• [EXERCISE PROMPT]
All lines from the one containing "out[name] = (out[name]" down to the final line of the entries below: return them exactly.

--

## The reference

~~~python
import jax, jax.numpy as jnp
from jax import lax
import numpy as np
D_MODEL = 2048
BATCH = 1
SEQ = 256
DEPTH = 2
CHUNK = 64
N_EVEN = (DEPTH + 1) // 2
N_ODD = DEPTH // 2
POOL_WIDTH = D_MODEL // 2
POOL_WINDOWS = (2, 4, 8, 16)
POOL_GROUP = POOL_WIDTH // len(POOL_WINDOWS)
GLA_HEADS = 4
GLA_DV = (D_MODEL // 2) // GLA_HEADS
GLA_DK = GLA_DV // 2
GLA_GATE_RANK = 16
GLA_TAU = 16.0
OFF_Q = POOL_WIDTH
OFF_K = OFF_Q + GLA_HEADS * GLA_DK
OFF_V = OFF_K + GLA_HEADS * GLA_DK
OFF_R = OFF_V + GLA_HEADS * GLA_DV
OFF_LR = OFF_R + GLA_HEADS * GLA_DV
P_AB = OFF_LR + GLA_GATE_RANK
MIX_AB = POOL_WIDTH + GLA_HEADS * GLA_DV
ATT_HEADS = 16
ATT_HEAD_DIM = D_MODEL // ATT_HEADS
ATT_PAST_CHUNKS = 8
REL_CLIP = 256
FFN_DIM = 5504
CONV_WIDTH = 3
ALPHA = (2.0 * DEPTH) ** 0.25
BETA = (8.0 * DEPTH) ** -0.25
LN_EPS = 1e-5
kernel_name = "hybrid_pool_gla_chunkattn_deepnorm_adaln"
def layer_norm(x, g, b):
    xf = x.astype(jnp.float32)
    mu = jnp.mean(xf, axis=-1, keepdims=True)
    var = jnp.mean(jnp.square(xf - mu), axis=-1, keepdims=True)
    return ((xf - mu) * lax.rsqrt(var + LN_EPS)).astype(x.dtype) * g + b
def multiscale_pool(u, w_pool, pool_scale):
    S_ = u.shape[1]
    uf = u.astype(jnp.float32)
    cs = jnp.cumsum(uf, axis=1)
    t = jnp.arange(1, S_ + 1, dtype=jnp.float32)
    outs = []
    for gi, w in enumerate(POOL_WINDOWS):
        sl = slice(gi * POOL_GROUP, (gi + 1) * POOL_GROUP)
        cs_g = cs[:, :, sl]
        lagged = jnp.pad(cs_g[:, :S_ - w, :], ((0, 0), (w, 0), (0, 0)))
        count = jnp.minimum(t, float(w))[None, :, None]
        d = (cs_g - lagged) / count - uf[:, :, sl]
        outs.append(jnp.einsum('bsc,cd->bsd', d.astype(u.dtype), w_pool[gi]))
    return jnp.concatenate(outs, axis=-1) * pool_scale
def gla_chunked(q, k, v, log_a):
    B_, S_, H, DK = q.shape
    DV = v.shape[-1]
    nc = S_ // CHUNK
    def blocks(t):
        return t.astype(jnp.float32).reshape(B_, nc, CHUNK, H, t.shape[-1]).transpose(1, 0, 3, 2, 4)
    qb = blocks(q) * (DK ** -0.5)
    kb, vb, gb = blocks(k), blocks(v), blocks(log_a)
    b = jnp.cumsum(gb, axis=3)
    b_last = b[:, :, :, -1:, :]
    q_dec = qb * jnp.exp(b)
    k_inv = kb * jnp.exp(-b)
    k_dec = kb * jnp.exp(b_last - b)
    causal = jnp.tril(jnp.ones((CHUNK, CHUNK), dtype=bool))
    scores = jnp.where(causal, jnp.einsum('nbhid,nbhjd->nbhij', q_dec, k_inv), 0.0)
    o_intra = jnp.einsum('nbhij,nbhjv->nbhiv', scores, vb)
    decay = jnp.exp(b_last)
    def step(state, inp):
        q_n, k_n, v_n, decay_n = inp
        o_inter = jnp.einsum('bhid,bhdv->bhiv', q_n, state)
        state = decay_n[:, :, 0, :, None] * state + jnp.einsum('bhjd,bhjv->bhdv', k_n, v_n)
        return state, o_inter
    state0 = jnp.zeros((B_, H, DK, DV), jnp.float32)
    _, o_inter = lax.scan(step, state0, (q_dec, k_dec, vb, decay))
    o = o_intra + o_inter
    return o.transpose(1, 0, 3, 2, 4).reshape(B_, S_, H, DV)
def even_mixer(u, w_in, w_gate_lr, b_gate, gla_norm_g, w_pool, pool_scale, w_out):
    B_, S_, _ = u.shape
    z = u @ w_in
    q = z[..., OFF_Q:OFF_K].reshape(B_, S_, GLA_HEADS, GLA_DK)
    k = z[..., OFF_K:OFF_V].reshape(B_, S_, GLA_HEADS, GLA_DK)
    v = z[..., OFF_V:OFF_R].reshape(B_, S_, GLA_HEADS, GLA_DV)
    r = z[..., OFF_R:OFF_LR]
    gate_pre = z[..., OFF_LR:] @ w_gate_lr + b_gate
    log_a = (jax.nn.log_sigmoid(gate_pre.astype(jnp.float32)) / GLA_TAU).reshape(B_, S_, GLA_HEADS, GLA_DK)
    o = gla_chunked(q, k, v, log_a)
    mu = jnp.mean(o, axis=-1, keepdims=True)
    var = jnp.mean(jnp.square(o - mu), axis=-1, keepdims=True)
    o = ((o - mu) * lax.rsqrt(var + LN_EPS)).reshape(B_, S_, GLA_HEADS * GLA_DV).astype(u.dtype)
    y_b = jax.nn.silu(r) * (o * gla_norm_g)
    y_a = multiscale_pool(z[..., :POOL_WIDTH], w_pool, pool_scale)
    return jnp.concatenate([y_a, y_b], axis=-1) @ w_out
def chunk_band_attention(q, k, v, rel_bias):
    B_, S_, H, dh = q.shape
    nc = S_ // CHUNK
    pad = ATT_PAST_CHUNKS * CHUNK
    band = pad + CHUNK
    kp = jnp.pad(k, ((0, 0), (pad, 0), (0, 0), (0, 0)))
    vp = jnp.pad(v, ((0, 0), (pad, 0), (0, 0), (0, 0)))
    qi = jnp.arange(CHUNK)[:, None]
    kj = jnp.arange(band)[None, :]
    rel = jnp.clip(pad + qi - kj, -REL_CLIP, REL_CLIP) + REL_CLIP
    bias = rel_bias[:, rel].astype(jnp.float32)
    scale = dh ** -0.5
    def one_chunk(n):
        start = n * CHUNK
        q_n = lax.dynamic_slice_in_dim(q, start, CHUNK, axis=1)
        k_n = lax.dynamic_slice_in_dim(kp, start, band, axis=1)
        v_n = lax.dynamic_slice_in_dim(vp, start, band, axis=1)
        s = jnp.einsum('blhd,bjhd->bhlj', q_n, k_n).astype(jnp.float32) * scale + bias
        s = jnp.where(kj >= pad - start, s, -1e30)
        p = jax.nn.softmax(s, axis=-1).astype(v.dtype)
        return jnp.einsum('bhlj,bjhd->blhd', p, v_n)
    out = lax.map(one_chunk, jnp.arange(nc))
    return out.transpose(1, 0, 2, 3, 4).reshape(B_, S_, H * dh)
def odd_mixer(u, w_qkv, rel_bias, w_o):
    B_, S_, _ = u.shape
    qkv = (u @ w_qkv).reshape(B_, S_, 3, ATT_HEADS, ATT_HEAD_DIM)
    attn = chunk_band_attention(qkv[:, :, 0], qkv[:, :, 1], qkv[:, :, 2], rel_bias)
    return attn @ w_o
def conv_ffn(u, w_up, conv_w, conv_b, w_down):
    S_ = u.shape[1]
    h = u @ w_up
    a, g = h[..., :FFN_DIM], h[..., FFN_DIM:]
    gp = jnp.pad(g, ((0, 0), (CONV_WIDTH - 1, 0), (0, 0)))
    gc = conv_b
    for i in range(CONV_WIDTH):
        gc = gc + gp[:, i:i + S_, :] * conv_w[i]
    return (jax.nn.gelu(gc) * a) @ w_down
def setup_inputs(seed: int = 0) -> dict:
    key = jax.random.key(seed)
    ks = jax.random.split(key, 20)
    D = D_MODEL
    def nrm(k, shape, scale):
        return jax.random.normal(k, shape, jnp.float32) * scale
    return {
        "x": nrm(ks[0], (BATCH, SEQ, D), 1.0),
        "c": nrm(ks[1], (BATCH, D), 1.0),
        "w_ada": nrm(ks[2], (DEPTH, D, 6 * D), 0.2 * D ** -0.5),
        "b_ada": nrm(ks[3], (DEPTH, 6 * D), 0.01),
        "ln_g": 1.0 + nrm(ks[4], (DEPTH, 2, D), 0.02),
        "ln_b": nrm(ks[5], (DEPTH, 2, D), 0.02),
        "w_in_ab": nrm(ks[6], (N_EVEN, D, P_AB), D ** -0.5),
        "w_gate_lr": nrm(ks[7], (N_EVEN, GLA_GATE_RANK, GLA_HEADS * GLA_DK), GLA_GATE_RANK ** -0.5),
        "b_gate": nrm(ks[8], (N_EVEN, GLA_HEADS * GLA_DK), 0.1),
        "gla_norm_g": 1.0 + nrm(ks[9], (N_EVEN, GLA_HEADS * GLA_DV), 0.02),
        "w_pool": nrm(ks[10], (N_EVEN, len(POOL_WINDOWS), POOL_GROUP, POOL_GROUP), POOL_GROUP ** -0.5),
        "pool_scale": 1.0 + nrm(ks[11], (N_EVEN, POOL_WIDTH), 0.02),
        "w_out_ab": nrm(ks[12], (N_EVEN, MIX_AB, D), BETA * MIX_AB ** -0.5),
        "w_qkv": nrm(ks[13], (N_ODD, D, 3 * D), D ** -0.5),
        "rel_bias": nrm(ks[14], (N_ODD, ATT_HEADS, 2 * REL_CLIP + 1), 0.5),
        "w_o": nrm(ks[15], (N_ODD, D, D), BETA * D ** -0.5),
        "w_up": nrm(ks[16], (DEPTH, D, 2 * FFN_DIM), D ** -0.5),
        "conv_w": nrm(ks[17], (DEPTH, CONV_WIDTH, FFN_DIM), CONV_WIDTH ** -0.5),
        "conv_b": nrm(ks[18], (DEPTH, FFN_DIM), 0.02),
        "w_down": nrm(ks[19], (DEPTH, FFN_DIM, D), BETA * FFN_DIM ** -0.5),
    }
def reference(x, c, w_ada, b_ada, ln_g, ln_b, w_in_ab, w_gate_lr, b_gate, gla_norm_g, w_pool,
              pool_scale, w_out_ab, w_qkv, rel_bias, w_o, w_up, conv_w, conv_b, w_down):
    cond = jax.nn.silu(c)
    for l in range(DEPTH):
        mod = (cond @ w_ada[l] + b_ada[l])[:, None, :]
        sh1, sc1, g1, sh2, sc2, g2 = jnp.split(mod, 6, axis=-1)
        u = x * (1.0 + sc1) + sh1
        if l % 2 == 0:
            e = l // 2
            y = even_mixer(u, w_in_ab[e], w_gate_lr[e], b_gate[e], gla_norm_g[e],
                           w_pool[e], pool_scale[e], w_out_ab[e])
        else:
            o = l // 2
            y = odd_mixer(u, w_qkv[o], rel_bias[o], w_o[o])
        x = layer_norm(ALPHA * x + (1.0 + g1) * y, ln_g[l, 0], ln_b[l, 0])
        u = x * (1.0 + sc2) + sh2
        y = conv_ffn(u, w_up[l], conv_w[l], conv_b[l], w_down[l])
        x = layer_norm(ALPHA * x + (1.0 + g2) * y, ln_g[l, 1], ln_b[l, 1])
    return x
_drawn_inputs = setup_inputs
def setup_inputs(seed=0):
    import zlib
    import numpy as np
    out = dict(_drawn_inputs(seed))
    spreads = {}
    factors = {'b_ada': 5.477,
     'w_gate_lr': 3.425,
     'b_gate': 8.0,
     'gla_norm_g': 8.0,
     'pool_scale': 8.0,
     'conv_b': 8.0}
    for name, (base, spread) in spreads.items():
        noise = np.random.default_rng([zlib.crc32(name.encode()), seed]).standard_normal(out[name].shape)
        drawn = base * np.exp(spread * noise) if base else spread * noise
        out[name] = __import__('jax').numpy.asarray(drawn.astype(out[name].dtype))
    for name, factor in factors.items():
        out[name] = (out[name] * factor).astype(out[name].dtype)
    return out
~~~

--

• [RESPONSE TO THE EXERCISE]
        out[name] = (out[name] * factor).astype(out[name].dtype)
    return out
~~~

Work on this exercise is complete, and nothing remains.